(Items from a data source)
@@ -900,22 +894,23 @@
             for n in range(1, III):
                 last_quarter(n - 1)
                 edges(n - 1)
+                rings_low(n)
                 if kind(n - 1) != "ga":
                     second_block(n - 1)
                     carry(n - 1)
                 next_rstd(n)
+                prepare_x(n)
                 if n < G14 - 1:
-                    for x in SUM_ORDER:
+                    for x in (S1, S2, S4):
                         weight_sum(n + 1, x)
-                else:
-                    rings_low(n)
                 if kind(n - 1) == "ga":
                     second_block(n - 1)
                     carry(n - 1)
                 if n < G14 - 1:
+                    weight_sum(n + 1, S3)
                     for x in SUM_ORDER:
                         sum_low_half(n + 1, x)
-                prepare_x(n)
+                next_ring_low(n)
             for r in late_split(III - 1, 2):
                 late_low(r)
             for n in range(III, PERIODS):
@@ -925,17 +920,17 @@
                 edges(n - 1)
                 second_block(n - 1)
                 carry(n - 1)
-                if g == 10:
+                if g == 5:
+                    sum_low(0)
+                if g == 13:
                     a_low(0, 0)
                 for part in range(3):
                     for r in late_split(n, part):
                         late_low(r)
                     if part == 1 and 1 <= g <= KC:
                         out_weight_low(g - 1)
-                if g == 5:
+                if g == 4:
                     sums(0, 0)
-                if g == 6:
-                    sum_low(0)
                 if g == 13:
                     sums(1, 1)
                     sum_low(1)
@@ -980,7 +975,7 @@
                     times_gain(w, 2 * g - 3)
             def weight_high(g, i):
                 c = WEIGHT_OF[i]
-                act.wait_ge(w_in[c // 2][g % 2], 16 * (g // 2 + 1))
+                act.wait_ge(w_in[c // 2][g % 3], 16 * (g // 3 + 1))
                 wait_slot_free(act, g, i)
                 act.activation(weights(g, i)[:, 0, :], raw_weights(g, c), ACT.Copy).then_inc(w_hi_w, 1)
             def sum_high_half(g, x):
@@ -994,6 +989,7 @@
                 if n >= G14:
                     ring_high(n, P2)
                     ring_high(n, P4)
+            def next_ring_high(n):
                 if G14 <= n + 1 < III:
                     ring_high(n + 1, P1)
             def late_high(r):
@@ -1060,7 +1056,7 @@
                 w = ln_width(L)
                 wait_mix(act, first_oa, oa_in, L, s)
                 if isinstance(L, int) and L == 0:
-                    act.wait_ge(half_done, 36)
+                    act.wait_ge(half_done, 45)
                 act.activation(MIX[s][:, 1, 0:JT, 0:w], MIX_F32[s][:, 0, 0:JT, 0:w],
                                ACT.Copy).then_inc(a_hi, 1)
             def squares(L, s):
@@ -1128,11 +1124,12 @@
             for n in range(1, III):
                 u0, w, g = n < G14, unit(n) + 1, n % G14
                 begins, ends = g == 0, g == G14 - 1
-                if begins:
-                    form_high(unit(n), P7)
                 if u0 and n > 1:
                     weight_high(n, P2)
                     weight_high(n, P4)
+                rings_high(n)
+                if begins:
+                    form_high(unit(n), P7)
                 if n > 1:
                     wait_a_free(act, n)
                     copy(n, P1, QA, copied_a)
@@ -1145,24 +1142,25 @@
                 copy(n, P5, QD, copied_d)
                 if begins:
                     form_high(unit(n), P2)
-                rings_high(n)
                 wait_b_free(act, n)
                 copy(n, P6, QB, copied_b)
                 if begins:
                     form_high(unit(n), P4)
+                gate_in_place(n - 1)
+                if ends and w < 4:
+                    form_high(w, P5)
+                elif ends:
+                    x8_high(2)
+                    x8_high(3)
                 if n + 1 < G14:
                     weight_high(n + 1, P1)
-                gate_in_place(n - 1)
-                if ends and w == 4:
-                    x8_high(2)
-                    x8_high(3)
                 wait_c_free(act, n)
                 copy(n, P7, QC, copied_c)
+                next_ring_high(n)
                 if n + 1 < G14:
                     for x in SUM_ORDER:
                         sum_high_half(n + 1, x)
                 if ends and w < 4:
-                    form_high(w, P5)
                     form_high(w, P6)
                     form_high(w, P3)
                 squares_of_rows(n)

* * *

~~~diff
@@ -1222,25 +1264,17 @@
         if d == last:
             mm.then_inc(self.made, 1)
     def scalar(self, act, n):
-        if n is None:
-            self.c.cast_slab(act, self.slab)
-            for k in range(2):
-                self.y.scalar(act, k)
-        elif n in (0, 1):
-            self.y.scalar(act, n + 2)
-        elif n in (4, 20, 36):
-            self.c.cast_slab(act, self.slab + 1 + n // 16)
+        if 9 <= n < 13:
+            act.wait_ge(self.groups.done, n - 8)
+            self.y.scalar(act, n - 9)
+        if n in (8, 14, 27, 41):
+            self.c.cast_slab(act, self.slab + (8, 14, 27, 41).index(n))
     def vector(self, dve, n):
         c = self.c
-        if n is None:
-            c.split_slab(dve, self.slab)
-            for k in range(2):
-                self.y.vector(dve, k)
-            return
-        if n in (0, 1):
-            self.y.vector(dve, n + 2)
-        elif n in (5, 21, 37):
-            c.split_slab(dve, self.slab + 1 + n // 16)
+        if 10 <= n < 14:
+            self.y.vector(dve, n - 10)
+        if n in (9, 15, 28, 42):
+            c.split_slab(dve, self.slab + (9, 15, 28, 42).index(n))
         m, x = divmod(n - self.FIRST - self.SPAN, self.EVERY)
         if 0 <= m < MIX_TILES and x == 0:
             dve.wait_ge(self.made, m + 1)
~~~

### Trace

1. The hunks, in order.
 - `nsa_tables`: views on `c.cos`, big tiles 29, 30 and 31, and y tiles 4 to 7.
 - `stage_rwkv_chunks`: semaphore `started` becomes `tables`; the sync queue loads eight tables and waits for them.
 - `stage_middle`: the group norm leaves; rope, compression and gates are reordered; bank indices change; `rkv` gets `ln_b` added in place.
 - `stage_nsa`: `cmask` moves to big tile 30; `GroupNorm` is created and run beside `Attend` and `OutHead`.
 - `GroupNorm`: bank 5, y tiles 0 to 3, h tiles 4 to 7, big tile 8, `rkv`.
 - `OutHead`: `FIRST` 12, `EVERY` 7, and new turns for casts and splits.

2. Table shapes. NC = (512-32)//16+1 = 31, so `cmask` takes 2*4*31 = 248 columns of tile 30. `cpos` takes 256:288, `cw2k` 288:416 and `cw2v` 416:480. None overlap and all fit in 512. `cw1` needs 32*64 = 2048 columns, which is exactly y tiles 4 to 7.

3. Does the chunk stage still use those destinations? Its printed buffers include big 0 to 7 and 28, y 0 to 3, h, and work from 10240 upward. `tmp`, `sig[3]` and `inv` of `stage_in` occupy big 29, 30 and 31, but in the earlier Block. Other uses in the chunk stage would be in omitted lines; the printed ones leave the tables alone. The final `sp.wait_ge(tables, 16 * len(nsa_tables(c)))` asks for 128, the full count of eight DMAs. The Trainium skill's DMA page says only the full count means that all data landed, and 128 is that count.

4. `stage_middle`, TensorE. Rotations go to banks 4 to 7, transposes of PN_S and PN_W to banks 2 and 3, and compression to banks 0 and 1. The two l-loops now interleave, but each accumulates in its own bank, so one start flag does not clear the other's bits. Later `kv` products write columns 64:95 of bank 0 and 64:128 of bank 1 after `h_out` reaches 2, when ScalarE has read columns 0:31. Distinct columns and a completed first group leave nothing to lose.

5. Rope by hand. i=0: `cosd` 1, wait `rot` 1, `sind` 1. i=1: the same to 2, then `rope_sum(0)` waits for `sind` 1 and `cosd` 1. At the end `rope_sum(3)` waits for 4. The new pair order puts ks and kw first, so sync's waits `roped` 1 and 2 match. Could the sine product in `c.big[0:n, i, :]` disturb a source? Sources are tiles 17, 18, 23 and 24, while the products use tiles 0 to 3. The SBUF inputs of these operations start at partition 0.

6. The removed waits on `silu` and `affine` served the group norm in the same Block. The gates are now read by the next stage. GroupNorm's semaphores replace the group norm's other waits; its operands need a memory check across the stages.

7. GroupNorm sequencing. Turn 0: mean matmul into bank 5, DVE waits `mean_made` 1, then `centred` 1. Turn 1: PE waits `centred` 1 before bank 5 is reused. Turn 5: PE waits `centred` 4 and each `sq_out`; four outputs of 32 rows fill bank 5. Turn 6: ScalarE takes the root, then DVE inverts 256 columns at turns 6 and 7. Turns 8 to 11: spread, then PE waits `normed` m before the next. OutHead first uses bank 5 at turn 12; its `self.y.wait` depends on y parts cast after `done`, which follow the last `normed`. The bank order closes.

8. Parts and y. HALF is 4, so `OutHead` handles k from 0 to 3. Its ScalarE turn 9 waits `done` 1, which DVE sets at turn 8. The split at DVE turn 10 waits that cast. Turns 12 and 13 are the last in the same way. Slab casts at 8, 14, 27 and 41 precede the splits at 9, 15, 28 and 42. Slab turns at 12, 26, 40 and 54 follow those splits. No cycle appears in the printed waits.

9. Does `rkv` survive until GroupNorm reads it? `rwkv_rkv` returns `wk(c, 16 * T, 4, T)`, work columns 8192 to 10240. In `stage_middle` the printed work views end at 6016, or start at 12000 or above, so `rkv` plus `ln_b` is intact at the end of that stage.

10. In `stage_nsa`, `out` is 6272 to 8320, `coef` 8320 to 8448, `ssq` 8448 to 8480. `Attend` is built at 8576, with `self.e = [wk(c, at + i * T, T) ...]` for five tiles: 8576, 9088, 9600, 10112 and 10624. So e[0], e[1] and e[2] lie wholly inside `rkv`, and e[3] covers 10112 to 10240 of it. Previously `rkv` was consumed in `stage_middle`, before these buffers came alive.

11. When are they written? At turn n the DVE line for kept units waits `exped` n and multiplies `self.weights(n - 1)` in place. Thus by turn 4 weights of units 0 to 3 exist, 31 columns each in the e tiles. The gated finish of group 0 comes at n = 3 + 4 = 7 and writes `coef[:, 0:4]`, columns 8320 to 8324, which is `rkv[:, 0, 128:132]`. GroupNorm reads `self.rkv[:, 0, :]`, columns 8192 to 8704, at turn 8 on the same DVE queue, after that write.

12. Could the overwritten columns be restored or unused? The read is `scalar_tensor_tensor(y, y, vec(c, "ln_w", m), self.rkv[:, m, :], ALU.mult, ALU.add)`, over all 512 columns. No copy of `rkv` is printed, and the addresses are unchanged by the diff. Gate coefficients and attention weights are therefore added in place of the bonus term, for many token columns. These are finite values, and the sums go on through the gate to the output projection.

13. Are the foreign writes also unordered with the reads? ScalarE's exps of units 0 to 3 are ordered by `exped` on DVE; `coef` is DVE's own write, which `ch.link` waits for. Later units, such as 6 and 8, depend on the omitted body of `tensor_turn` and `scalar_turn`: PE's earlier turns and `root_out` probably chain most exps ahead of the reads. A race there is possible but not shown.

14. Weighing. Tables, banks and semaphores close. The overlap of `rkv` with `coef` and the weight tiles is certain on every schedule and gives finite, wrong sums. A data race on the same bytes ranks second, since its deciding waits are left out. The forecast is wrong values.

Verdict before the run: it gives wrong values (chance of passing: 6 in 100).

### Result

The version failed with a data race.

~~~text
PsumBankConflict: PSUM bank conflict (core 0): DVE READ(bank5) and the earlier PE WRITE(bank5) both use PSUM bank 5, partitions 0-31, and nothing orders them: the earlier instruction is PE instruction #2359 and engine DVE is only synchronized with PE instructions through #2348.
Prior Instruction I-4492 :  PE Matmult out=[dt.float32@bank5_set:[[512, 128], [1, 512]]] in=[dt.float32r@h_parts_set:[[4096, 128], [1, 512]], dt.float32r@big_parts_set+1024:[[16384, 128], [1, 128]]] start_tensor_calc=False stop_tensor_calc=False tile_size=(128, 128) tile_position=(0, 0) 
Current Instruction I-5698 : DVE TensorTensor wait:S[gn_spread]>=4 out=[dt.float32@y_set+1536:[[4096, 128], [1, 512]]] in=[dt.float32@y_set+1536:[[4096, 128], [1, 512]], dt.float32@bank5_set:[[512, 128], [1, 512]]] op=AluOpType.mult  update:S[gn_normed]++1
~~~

> [PROBLEM TO SOLVE]
Across the data above, count every line with "views" in it and write only the total.

> [EXPECTED OUTPUT]
2